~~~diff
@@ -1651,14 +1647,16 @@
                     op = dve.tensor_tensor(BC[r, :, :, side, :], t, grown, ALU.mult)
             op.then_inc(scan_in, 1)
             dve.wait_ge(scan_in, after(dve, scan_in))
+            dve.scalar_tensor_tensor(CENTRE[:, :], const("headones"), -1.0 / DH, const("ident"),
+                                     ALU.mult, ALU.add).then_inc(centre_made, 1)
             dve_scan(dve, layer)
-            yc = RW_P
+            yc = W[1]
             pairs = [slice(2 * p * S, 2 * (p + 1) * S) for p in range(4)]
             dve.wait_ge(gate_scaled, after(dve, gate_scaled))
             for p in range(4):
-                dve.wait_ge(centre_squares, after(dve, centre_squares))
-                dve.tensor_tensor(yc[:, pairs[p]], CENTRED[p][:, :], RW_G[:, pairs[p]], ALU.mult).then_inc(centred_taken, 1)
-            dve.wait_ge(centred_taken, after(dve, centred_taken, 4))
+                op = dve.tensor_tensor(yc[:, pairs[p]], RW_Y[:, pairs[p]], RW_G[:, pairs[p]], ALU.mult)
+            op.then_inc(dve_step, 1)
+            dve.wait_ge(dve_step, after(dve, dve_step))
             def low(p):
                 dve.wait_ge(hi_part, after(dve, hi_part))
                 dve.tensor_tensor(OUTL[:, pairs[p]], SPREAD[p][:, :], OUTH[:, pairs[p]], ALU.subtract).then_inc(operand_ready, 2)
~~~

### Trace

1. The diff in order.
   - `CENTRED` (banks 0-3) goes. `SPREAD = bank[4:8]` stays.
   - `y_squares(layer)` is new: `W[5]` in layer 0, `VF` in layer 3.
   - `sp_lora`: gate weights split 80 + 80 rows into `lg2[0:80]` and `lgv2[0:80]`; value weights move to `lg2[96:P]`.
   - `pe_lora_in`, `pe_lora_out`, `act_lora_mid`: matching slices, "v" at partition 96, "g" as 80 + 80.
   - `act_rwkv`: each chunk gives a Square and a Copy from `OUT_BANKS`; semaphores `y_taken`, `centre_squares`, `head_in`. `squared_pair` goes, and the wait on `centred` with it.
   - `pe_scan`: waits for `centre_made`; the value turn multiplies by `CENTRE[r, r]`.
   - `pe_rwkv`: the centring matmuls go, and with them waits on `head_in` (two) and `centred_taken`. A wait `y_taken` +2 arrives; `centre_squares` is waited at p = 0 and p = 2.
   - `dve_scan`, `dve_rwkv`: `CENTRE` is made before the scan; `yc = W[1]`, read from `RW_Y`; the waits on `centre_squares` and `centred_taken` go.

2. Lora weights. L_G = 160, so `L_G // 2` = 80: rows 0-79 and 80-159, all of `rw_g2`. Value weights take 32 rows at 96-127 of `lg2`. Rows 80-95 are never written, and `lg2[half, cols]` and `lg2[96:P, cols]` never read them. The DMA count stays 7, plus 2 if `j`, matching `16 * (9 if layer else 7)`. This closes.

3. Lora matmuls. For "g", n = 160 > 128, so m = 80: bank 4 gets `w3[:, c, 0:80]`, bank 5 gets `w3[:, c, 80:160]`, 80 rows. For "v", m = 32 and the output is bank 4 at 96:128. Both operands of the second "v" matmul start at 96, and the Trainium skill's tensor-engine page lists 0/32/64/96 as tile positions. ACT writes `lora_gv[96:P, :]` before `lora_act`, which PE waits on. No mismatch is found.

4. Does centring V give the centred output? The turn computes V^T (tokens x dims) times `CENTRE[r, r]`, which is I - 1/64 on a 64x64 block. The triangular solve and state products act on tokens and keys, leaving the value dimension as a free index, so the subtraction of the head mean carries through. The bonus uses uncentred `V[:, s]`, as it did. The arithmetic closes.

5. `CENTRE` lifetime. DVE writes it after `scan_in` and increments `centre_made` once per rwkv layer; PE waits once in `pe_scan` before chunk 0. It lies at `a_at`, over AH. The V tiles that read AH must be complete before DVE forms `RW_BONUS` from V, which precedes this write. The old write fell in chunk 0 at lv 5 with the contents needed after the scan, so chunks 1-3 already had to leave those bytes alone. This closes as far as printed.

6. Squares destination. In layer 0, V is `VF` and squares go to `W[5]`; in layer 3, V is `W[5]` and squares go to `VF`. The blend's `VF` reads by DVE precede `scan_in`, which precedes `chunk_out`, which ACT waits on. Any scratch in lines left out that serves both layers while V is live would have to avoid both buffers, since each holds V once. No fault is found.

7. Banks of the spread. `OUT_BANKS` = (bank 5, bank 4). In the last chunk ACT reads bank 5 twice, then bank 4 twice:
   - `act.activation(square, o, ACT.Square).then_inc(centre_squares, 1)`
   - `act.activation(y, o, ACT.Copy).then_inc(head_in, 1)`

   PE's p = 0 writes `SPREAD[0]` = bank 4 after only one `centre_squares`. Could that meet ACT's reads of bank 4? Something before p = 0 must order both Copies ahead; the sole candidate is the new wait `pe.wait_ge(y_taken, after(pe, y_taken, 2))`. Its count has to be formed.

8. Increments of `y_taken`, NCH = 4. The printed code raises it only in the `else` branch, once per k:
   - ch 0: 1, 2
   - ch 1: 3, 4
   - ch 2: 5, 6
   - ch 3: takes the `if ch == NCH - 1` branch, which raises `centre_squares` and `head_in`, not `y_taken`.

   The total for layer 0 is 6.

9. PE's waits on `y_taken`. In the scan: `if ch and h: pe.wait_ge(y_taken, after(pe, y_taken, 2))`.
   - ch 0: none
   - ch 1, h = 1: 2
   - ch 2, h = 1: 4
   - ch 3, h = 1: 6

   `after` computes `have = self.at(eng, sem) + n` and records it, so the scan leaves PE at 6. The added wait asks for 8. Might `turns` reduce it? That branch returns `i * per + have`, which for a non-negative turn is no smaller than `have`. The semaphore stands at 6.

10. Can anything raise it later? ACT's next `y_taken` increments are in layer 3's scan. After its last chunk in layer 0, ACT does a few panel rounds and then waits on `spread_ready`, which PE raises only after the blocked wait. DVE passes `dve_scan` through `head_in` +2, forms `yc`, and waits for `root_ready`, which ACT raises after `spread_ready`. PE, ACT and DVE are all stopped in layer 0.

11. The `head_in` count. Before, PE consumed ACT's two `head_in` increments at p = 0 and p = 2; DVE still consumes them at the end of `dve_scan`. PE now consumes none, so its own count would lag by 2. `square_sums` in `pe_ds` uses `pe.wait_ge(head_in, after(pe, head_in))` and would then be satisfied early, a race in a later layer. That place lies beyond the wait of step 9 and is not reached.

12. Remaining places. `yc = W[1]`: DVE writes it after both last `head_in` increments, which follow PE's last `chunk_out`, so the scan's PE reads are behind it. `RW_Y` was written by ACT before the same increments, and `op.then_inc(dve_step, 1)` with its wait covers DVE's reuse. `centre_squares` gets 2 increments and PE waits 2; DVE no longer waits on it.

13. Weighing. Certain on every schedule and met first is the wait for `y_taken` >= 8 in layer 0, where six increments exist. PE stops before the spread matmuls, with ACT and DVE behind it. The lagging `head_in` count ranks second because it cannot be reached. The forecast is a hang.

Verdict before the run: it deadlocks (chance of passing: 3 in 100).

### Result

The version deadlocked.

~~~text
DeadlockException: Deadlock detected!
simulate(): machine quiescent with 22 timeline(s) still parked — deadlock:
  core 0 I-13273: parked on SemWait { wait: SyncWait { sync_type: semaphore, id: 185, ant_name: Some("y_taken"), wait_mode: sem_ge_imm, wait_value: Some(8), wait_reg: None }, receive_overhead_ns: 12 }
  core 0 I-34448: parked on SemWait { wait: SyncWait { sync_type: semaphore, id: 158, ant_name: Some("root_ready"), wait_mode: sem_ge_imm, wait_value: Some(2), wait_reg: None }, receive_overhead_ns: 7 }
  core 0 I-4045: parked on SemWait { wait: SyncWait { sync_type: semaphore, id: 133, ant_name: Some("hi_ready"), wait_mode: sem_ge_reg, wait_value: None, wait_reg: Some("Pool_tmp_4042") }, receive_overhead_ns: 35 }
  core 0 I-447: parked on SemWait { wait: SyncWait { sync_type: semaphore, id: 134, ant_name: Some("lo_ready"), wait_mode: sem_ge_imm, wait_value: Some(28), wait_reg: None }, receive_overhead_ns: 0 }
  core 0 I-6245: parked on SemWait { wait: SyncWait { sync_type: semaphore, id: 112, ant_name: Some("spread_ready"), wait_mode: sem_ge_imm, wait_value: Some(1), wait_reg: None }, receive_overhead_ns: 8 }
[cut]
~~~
++++++++
• What this task involves:
Copy verbatim, from the listing above, each line from the one containing "is not reached." down to the one containing "12. Remaining places.", inclusive.

• Reply:
11. The `head_in` count. Before, PE consumed ACT's two `head_in` increments at p = 0 and p = 2; DVE still consumes them at the end of `dve_scan`. PE now consumes none, so its own count would lag by 2. `square_sums` in `pe_ds` uses `pe.wait_ge(head_in, after(pe, head_in))` and would then be satisfied early, a race in a later layer. That place lies beyond the wait of step 9 and is not reached.

12. Remaining places. `yc = W[1]`: DVE writes it after both last `head_in` increments, which follow PE's last `chunk_out`, so the scan's PE reads are behind it. `RW_Y` was written by ACT before the same increments, and `op.then_inc(dve_step, 1)` with its wait covers DVE's reuse. `centre_squares` gets 2 increments and PE waits 2; DVE no longer waits on it.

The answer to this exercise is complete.